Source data
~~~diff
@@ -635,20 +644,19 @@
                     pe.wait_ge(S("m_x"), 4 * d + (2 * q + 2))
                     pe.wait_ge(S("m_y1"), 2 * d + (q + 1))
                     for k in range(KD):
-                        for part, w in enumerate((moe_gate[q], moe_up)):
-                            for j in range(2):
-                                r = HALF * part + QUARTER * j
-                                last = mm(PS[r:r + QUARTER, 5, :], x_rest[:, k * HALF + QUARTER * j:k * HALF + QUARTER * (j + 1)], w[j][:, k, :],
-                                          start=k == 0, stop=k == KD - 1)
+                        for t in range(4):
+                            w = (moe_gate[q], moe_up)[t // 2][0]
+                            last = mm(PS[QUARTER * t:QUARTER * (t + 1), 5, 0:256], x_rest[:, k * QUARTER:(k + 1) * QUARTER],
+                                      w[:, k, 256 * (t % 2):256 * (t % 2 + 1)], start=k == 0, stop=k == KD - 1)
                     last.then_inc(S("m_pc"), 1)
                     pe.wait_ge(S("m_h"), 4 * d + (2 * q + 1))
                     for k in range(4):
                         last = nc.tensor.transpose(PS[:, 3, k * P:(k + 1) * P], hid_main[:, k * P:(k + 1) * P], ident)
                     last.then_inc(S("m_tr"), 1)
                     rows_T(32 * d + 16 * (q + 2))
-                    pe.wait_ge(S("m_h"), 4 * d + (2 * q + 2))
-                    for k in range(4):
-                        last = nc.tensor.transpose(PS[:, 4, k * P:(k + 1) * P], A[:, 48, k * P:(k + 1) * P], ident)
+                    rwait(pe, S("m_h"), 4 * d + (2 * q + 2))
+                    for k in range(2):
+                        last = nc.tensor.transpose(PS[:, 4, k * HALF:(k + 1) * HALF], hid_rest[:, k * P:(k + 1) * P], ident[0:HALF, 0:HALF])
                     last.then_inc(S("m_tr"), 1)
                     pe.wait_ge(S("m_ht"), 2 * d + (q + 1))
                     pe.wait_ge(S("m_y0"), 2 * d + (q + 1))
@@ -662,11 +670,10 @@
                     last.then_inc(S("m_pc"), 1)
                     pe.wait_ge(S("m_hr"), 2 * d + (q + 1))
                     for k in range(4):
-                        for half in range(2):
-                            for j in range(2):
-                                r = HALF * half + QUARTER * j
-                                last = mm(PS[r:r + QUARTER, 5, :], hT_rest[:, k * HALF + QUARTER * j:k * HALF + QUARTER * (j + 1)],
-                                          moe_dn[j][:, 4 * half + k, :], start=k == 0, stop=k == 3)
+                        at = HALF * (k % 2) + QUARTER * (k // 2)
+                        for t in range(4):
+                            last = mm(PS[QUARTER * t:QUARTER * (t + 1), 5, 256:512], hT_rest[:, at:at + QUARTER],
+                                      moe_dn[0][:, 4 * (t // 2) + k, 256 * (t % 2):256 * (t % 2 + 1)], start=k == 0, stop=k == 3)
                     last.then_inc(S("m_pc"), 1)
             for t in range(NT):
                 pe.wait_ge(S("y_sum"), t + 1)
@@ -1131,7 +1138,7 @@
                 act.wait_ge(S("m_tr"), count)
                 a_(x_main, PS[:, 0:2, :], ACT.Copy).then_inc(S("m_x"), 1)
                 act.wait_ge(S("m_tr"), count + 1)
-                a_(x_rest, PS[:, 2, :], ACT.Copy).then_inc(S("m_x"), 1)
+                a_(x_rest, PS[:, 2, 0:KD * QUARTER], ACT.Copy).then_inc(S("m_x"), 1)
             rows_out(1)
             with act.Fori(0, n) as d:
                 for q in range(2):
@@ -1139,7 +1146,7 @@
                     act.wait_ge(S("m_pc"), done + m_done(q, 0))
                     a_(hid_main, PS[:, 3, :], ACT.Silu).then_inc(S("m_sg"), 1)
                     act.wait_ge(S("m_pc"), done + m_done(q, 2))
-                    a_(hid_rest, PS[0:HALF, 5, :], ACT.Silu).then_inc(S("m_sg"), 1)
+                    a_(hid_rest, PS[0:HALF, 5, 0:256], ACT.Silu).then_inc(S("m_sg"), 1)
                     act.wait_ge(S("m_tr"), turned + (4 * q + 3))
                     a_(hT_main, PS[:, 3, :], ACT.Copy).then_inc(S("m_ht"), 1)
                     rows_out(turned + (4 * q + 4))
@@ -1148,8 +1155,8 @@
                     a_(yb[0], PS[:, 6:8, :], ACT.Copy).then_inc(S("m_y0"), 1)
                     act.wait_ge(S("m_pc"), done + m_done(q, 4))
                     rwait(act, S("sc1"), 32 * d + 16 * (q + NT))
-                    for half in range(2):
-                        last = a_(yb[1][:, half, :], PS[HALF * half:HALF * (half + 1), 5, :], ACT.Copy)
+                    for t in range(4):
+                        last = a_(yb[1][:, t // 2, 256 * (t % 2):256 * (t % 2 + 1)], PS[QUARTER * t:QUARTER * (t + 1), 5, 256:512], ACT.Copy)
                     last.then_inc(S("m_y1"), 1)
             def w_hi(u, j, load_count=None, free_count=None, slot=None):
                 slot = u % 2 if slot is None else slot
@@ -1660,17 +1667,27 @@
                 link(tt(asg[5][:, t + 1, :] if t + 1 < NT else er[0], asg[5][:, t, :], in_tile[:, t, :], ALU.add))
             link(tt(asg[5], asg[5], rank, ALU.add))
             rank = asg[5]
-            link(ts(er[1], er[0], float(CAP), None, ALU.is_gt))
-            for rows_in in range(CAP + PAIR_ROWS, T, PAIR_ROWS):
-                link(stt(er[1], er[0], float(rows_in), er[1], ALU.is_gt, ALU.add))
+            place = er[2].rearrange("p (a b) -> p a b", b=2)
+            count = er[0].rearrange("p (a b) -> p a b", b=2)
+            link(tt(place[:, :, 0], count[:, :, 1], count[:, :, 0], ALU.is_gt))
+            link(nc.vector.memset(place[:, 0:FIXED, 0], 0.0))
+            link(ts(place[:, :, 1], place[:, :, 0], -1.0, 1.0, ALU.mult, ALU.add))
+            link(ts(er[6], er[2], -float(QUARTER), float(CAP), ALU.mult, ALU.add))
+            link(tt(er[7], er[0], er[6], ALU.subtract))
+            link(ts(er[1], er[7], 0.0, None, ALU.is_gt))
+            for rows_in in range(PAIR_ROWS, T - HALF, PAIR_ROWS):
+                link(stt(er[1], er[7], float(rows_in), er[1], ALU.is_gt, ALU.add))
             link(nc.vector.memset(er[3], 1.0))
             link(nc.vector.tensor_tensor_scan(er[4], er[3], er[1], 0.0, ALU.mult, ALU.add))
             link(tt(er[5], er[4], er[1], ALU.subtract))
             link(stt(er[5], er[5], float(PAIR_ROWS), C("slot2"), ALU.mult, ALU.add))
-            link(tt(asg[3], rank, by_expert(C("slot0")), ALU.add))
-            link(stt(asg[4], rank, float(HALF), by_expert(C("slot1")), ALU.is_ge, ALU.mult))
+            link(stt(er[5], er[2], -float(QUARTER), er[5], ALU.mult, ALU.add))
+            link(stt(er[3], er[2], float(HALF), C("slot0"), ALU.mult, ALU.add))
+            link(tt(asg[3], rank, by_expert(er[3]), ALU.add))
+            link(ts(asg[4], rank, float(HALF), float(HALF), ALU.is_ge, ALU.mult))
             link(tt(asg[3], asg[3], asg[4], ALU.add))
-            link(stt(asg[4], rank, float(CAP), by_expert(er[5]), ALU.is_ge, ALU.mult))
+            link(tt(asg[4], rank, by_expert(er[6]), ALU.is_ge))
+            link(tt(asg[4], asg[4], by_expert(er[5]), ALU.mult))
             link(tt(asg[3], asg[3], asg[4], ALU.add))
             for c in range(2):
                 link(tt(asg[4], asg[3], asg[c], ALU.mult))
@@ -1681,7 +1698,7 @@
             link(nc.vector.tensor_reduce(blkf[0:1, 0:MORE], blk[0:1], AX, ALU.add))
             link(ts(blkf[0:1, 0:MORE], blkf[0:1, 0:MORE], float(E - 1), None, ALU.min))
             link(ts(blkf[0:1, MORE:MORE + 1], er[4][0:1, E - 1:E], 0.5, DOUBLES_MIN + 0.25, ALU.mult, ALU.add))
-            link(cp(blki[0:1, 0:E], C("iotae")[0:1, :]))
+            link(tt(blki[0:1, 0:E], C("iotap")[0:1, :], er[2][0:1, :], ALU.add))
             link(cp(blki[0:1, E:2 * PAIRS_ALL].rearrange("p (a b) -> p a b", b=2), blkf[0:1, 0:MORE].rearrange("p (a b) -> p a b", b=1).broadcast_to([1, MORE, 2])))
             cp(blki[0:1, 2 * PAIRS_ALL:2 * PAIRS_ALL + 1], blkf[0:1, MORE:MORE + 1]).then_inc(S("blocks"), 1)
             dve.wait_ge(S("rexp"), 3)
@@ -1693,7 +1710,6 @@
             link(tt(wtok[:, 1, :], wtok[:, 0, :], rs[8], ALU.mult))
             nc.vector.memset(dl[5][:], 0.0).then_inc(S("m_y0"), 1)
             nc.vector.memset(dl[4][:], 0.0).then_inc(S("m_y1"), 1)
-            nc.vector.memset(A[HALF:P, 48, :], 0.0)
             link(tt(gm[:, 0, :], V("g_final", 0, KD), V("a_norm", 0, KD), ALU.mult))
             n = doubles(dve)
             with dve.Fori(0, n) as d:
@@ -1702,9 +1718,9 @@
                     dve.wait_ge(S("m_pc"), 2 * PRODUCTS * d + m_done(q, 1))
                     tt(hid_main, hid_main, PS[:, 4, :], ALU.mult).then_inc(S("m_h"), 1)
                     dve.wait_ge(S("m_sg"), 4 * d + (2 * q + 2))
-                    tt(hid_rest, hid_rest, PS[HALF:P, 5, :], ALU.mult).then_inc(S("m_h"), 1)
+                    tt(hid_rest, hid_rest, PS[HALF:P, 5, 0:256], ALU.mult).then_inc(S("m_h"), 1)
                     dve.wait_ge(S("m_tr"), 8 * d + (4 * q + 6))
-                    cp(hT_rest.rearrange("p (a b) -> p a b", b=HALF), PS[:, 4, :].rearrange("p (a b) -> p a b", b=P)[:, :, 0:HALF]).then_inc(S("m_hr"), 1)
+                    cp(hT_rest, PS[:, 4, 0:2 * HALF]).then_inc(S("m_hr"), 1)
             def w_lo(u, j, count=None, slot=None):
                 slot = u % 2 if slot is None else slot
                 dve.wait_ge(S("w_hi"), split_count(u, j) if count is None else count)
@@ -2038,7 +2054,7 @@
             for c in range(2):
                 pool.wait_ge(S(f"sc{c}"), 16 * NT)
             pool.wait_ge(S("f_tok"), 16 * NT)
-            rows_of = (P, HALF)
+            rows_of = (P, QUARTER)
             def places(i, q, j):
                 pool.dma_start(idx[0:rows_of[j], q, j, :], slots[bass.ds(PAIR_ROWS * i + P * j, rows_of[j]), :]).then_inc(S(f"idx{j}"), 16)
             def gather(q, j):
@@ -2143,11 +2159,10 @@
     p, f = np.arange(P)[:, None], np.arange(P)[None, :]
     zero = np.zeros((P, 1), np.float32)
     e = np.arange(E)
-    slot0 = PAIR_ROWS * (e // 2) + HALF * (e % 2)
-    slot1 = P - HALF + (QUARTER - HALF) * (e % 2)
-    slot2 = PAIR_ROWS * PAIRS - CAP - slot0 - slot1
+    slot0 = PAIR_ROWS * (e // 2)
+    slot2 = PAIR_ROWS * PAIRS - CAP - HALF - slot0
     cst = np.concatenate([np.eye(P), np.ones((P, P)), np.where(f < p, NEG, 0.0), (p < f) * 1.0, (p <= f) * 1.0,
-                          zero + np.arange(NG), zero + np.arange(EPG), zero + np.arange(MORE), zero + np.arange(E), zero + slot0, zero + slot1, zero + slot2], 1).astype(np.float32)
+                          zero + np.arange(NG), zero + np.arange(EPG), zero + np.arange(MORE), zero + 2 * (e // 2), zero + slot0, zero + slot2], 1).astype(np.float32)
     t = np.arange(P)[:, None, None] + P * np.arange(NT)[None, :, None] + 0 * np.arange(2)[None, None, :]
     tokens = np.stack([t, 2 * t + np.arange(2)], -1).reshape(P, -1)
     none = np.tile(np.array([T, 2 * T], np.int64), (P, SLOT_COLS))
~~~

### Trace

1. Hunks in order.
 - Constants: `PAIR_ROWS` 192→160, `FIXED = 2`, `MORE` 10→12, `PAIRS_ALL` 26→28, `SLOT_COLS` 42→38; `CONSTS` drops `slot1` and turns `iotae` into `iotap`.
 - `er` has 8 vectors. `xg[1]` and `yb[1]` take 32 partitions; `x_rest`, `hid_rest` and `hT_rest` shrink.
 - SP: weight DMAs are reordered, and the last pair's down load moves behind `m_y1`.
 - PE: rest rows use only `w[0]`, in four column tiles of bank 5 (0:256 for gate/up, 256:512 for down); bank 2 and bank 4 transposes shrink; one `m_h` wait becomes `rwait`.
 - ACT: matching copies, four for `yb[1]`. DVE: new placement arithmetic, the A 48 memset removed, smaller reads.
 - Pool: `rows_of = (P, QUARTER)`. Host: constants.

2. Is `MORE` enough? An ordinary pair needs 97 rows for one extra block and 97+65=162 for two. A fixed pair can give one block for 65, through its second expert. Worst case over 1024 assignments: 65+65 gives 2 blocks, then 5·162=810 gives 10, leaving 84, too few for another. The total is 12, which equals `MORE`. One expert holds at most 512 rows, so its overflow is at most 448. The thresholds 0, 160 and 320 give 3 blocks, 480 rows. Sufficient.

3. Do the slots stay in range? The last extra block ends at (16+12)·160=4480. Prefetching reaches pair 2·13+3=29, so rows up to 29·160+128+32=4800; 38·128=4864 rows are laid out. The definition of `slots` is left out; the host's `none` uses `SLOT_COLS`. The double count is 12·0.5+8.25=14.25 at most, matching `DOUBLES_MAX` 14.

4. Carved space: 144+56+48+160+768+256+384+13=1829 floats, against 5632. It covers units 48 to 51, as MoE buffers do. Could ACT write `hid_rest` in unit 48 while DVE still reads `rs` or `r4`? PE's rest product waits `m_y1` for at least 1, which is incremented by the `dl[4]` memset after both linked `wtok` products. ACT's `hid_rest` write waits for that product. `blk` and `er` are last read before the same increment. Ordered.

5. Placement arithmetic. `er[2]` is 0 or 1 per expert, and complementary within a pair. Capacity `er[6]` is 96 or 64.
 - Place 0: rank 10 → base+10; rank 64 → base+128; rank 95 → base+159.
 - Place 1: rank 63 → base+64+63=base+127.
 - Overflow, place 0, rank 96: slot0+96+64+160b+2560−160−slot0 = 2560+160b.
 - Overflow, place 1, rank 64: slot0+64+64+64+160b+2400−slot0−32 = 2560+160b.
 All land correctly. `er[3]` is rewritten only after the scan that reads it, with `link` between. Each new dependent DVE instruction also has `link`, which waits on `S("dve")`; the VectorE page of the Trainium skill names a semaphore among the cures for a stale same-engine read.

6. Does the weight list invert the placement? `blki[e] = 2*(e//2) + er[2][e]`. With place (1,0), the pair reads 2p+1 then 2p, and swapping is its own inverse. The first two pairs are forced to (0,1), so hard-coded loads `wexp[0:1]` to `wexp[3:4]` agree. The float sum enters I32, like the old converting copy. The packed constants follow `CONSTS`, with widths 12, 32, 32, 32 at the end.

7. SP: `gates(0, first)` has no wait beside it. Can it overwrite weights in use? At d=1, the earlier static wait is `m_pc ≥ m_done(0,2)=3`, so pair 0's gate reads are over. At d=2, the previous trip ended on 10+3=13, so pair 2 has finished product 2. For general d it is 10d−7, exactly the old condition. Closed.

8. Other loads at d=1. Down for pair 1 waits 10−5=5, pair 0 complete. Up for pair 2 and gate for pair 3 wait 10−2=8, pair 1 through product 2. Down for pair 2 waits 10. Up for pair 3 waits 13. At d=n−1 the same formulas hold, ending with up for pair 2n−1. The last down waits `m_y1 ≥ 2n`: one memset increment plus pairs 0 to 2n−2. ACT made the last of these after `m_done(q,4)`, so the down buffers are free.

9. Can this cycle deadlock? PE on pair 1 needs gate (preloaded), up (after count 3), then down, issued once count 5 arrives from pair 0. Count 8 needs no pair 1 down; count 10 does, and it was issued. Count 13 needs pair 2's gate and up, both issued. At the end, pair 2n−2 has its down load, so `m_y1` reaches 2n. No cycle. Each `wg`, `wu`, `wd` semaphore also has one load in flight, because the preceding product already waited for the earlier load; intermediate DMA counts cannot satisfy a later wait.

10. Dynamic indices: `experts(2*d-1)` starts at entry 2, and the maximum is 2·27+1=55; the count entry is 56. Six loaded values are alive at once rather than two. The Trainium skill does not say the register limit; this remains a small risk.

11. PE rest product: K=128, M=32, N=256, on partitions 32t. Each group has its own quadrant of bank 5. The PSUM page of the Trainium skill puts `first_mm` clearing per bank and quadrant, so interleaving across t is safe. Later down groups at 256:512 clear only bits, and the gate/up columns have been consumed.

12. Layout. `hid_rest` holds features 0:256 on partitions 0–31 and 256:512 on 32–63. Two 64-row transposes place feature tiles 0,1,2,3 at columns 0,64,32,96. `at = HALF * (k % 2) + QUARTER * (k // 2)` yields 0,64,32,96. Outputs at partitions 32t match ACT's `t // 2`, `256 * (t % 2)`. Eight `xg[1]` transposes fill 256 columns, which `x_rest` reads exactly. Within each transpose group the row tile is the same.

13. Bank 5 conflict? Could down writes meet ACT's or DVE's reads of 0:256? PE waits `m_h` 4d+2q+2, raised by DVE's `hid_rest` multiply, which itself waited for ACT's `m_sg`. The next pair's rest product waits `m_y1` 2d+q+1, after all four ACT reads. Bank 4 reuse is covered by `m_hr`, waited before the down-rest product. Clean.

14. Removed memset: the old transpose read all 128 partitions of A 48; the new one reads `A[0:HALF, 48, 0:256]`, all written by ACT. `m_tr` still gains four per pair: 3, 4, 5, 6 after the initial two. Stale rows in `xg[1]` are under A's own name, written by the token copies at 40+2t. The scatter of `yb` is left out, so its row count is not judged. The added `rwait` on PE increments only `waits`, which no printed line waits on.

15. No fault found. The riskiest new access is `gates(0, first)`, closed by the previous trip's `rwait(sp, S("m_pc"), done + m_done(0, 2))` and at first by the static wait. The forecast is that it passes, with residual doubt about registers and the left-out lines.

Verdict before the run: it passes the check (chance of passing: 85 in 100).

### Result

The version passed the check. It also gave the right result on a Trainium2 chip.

**WHAT THE TASK REQUIRES:**
Please give an exact copy of the entries above, from the line with "has 8 vectors." down to the line with "480 rows. Sufficient.", inclusive, and nothing else.

**YOUR RESPONSE:**
 - `er` has 8 vectors. `xg[1]` and `yb[1]` take 32 partitions; `x_rest`, `hid_rest` and `hT_rest` shrink.
 - SP: weight DMAs are reordered, and the last pair's down load moves behind `m_y1`.
 - PE: rest rows use only `w[0]`, in four column tiles of bank 5 (0:256 for gate/up, 256:512 for down); bank 2 and bank 4 transposes shrink; one `m_h` wait becomes `rwait`.
 - ACT: matching copies, four for `yb[1]`. DVE: new placement arithmetic, the A 48 memset removed, smaller reads.
 - Pool: `rows_of = (P, QUARTER)`. Host: constants.

2. Is `MORE` enough? An ordinary pair needs 97 rows for one extra block and 97+65=162 for two. A fixed pair can give one block for 65, through its second expert. Worst case over 1024 assignments: 65+65 gives 2 blocks, then 5·162=810 gives 10, leaving 84, too few for another. The total is 12, which equals `MORE`. One expert holds at most 512 rows, so its overflow is at most 448. The thresholds 0, 160 and 320 give 3 blocks, 480 rows. Sufficient.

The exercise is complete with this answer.